<<<<
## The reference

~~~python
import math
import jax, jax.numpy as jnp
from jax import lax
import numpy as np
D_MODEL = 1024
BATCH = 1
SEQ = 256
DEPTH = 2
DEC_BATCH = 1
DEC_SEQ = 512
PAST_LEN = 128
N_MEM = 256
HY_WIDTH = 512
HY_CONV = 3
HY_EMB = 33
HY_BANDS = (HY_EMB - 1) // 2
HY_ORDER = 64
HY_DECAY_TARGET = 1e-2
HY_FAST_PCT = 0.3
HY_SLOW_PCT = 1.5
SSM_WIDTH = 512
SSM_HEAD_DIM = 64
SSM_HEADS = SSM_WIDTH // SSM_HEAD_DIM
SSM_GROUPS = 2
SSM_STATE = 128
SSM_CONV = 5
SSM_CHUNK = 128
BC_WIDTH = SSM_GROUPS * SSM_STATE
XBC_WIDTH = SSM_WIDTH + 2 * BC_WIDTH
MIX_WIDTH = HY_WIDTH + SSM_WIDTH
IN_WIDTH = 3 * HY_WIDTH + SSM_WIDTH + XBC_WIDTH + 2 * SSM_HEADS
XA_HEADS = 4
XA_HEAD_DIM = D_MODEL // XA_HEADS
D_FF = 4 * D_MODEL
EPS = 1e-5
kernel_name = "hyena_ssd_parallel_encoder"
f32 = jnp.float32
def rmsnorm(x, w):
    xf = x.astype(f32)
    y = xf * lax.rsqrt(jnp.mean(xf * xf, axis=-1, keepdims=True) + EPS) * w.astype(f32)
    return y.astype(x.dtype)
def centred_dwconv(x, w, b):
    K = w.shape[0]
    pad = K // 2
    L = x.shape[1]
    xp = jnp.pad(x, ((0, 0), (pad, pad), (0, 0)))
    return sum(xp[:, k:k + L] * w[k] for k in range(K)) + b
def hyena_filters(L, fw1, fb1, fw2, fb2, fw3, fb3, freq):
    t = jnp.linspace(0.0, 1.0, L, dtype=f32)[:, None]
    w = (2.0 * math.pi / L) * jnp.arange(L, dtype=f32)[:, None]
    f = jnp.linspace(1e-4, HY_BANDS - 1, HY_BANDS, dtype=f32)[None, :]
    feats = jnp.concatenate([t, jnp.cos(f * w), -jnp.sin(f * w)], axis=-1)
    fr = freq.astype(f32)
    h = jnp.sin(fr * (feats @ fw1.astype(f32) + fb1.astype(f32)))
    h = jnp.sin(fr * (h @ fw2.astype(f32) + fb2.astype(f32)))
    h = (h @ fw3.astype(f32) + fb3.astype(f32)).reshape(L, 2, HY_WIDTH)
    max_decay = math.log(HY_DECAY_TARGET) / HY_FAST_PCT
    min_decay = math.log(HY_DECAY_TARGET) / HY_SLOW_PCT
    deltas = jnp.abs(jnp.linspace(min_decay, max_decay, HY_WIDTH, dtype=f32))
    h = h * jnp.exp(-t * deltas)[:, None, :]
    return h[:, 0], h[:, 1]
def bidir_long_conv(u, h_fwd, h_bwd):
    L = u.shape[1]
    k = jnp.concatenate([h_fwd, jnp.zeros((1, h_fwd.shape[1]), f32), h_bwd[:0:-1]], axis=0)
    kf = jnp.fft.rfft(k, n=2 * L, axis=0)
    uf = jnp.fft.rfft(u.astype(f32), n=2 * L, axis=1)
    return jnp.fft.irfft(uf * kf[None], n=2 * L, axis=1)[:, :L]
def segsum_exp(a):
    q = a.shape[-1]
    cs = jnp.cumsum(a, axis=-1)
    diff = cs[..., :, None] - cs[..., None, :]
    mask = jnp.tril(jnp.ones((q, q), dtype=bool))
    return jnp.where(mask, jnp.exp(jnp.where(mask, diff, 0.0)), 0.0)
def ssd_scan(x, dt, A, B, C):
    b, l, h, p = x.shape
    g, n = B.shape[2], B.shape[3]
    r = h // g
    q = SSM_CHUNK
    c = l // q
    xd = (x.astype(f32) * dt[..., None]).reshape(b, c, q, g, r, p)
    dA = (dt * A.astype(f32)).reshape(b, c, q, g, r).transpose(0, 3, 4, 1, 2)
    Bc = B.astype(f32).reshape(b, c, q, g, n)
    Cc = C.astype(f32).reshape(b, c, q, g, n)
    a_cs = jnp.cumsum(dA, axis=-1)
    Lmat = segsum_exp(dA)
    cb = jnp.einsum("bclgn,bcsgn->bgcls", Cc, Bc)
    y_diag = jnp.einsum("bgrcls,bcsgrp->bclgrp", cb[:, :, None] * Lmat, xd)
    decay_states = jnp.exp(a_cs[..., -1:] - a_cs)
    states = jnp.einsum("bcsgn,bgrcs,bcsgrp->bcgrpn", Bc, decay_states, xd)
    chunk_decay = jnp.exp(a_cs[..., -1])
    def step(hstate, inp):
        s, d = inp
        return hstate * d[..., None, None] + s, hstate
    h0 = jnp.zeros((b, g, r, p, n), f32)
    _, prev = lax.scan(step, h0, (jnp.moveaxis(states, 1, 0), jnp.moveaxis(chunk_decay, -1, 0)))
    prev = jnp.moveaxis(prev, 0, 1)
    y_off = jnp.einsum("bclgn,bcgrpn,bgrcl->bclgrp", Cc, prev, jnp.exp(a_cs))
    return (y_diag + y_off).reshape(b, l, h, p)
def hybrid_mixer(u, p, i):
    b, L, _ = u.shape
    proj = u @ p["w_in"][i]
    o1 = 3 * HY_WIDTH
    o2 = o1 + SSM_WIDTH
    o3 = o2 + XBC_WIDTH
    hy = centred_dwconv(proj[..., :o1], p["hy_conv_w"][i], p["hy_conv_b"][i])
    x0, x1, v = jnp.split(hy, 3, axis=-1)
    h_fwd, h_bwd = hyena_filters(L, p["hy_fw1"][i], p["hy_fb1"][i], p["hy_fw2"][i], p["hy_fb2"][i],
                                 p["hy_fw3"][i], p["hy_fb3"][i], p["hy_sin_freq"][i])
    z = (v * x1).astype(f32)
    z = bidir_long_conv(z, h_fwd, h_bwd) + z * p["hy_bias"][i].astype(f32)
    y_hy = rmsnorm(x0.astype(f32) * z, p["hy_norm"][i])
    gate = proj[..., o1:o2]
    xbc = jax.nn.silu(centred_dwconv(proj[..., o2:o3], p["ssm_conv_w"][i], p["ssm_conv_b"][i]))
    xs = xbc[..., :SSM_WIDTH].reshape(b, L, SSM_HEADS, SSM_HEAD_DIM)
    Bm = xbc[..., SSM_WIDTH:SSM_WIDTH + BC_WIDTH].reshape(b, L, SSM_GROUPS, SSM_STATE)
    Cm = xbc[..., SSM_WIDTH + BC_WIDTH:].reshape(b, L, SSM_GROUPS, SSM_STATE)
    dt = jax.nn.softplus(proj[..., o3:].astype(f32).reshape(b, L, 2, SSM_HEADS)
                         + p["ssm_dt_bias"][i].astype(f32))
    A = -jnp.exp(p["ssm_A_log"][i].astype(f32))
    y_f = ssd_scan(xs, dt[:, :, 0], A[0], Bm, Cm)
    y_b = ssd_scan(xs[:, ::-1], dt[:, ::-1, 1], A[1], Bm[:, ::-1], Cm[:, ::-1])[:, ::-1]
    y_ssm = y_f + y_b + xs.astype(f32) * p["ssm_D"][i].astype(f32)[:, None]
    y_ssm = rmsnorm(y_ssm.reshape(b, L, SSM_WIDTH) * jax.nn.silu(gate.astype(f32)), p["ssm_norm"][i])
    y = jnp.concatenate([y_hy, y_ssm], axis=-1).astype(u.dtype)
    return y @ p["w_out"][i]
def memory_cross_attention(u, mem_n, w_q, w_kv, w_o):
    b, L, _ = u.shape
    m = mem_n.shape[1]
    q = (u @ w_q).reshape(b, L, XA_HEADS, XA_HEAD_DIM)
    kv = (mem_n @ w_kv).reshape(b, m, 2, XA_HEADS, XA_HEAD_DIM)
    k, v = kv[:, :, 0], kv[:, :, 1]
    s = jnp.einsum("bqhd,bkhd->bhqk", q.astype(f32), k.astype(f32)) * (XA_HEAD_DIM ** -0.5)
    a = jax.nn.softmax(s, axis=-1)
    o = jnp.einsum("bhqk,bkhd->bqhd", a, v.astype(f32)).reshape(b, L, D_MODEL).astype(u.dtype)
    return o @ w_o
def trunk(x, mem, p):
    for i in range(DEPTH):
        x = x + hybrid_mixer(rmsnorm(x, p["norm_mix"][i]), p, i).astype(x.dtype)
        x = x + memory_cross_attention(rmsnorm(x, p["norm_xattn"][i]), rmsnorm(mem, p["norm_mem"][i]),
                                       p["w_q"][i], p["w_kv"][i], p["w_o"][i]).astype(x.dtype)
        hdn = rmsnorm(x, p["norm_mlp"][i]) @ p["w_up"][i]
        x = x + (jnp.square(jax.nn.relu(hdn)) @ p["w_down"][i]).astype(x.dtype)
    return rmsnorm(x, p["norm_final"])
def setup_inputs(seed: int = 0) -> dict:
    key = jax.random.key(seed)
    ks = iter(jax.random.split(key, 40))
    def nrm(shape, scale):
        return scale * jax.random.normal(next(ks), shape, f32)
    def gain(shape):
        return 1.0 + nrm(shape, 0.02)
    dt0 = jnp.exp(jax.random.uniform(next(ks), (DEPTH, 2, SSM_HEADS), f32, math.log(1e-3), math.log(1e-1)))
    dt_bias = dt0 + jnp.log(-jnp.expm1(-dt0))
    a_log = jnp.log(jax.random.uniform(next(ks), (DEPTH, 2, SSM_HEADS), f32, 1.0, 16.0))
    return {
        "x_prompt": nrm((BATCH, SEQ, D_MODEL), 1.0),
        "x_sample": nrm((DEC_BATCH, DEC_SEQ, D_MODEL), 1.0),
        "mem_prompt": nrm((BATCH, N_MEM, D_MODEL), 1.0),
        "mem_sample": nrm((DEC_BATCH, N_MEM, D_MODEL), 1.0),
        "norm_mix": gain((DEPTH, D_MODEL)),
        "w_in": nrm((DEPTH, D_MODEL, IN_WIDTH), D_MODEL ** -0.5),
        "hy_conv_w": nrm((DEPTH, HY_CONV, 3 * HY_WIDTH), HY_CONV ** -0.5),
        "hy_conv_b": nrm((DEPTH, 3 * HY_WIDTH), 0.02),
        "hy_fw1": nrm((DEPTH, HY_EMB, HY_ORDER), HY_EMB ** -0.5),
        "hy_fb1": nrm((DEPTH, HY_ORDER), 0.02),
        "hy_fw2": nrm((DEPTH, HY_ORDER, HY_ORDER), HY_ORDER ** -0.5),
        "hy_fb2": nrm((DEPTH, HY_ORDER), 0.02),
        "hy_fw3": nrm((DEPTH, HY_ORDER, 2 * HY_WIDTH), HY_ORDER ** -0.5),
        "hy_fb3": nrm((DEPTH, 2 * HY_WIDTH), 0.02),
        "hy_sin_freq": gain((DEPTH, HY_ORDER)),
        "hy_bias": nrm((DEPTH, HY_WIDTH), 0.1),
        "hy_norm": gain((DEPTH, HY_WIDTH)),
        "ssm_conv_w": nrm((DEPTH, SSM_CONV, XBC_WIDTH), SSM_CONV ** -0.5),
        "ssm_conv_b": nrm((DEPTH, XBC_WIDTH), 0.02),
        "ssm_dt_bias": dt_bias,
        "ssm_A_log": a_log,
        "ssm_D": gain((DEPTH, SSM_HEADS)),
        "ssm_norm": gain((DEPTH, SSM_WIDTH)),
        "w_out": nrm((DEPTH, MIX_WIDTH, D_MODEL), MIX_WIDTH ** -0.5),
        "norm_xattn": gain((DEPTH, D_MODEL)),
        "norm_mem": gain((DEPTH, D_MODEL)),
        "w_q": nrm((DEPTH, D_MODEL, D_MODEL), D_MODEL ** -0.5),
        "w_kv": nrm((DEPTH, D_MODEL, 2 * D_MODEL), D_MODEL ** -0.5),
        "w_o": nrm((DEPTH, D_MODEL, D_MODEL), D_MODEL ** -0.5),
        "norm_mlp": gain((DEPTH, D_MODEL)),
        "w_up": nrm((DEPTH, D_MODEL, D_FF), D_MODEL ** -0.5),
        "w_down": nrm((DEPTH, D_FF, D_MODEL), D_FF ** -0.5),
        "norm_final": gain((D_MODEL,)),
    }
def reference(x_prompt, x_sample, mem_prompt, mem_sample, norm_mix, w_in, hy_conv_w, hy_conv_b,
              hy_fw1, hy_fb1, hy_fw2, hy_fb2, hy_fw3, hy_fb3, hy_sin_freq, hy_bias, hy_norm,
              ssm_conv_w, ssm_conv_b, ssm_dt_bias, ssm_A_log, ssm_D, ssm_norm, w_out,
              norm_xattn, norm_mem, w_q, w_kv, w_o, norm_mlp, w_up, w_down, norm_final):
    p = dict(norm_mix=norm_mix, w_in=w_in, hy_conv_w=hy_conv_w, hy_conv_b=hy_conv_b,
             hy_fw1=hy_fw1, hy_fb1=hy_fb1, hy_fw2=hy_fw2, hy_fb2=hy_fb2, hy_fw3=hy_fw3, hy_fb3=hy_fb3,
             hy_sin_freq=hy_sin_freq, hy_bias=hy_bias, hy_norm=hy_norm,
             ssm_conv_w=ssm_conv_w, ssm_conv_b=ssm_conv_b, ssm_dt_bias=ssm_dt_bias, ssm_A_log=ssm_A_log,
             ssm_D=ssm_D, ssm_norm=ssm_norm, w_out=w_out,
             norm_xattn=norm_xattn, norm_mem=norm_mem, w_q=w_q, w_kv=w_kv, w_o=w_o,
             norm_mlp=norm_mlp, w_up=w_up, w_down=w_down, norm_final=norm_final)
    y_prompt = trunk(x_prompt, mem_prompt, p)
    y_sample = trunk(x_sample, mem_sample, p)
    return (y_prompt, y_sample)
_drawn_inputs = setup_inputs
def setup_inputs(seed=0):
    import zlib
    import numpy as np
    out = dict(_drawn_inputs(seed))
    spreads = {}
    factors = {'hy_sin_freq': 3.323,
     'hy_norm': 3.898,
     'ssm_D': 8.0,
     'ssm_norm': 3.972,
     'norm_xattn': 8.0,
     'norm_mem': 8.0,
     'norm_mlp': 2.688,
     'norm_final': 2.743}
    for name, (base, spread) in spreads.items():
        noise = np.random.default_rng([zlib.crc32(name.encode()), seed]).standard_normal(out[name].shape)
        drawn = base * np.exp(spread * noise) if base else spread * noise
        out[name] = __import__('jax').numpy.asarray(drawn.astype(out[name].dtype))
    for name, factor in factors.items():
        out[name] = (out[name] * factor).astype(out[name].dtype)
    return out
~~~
>>>>
Across all of the records above, how many lines include the string "prev"? Answer with one number only.

• Output of the task:
3